[Task prompt]
Among the lines below, keep only those from the one containing "2. Rows. The" through the one containing "tb=1. No cycle.", and reproduce them exactly.
====
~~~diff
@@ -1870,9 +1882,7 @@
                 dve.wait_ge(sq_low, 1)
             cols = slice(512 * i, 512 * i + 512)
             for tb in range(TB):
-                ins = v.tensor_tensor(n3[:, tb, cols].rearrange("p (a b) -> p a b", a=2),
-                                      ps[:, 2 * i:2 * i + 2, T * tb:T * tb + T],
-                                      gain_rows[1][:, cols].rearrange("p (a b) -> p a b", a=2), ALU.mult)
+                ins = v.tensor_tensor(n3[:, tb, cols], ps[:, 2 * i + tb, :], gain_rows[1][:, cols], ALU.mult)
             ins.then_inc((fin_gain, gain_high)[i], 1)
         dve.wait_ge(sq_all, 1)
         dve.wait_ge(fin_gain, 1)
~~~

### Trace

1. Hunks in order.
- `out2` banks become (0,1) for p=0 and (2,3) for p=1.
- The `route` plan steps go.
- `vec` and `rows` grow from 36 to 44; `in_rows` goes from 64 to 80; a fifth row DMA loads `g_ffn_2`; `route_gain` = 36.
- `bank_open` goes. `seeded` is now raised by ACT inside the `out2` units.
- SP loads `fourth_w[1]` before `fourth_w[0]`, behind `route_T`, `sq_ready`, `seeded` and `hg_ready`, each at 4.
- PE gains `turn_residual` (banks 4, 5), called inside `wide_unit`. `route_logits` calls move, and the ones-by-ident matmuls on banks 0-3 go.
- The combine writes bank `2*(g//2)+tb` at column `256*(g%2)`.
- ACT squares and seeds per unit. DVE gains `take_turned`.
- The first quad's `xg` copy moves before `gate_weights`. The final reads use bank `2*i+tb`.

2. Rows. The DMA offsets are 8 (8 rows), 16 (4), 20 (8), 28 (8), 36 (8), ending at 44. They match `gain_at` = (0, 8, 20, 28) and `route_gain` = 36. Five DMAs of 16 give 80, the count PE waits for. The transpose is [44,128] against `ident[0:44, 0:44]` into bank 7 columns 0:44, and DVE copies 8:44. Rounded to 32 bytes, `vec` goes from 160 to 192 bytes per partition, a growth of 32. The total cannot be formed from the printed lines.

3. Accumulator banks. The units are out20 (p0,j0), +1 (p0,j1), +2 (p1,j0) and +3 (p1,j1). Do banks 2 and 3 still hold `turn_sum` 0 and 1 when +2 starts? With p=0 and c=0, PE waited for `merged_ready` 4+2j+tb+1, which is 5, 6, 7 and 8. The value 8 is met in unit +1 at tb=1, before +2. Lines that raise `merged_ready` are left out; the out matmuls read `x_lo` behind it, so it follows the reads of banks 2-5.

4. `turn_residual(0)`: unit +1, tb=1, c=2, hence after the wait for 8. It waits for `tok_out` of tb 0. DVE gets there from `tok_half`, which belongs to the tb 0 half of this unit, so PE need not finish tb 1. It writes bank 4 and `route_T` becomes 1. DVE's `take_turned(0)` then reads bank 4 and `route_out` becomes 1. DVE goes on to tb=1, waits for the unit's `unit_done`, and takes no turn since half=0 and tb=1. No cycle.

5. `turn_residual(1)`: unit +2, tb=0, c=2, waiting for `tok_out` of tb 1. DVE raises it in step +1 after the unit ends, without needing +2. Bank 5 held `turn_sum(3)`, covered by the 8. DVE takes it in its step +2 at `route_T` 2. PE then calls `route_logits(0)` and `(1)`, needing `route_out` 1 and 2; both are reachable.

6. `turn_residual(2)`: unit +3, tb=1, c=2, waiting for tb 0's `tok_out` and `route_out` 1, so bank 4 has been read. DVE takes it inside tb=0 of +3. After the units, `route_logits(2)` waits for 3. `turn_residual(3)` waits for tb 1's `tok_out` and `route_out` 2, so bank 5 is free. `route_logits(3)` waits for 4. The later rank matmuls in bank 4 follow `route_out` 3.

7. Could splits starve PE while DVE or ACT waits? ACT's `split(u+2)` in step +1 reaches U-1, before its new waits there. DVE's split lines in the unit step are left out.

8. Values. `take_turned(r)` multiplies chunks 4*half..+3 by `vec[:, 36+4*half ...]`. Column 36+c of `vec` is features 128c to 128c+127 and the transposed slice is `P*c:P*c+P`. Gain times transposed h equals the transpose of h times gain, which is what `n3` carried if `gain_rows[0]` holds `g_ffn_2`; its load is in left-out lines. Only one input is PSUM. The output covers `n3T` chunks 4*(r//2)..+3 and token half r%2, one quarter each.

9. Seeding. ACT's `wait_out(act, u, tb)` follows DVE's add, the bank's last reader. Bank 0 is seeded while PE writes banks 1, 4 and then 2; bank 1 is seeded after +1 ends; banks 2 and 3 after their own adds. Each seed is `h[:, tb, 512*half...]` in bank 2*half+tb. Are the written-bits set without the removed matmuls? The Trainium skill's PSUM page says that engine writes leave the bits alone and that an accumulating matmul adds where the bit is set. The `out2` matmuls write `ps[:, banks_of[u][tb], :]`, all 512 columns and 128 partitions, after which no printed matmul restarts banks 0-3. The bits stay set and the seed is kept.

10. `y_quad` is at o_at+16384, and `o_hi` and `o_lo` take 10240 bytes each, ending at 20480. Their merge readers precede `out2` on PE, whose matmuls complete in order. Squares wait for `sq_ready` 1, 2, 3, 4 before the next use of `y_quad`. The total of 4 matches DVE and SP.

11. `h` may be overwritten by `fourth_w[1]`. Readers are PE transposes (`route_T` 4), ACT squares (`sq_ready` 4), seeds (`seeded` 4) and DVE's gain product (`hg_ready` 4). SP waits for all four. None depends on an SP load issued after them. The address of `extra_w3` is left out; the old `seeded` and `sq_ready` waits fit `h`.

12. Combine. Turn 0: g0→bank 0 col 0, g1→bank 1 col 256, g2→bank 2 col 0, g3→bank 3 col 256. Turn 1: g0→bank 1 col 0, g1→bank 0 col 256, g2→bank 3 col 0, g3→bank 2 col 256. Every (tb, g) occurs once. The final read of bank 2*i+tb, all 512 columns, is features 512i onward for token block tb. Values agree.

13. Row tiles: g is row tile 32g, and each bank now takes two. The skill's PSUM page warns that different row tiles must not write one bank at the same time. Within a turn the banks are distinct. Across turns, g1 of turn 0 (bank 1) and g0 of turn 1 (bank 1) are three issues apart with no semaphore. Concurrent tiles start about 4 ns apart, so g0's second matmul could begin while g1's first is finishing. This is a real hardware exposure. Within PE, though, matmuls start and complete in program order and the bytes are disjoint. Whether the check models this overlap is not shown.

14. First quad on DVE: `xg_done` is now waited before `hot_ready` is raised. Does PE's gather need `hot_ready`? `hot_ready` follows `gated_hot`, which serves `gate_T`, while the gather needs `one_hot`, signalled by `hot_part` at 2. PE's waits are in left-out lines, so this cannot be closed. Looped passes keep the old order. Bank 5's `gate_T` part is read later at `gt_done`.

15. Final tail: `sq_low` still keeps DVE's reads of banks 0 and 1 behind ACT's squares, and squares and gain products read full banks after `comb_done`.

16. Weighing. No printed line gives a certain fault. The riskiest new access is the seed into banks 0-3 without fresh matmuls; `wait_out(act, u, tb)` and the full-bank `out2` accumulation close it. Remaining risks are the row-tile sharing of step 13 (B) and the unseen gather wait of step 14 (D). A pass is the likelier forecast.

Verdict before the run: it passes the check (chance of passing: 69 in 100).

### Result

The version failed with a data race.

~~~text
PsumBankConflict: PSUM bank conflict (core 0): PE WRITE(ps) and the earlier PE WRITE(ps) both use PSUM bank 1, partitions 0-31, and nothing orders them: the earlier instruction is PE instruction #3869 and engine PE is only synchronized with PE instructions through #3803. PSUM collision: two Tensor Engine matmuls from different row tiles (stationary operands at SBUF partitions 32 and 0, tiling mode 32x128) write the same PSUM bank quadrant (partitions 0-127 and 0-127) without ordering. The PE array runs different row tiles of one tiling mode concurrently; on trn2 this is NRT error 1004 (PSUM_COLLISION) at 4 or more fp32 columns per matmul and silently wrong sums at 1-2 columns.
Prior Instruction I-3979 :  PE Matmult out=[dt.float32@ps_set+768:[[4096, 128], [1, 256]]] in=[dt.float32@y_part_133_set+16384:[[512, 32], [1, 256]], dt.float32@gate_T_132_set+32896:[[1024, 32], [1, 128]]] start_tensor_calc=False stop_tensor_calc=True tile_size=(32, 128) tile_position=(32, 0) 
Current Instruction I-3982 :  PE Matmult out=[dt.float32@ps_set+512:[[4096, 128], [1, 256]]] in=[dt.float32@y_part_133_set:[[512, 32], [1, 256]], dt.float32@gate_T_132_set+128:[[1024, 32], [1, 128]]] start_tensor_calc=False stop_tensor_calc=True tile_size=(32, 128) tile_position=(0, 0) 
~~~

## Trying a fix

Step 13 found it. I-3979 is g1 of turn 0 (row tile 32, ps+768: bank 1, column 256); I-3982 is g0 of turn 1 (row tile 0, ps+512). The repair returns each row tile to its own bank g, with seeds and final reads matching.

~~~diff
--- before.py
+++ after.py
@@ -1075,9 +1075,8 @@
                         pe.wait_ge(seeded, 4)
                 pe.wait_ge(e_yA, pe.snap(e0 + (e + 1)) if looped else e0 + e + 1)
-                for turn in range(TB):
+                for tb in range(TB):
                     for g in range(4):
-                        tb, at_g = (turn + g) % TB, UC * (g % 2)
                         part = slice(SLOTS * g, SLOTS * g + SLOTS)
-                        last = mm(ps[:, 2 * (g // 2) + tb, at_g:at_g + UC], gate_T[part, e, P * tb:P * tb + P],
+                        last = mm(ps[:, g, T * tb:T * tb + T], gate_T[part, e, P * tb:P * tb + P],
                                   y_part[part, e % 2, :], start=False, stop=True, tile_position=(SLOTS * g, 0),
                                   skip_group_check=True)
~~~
====
[Result]
2. Rows. The DMA offsets are 8 (8 rows), 16 (4), 20 (8), 28 (8), 36 (8), ending at 44. They match `gain_at` = (0, 8, 20, 28) and `route_gain` = 36. Five DMAs of 16 give 80, the count PE waits for. The transpose is [44,128] against `ident[0:44, 0:44]` into bank 7 columns 0:44, and DVE copies 8:44. Rounded to 32 bytes, `vec` goes from 160 to 192 bytes per partition, a growth of 32. The total cannot be formed from the printed lines.

3. Accumulator banks. The units are out20 (p0,j0), +1 (p0,j1), +2 (p1,j0) and +3 (p1,j1). Do banks 2 and 3 still hold `turn_sum` 0 and 1 when +2 starts? With p=0 and c=0, PE waited for `merged_ready` 4+2j+tb+1, which is 5, 6, 7 and 8. The value 8 is met in unit +1 at tb=1, before +2. Lines that raise `merged_ready` are left out; the out matmuls read `x_lo` behind it, so it follows the reads of banks 2-5.

4. `turn_residual(0)`: unit +1, tb=1, c=2, hence after the wait for 8. It waits for `tok_out` of tb 0. DVE gets there from `tok_half`, which belongs to the tb 0 half of this unit, so PE need not finish tb 1. It writes bank 4 and `route_T` becomes 1. DVE's `take_turned(0)` then reads bank 4 and `route_out` becomes 1. DVE goes on to tb=1, waits for the unit's `unit_done`, and takes no turn since half=0 and tb=1. No cycle.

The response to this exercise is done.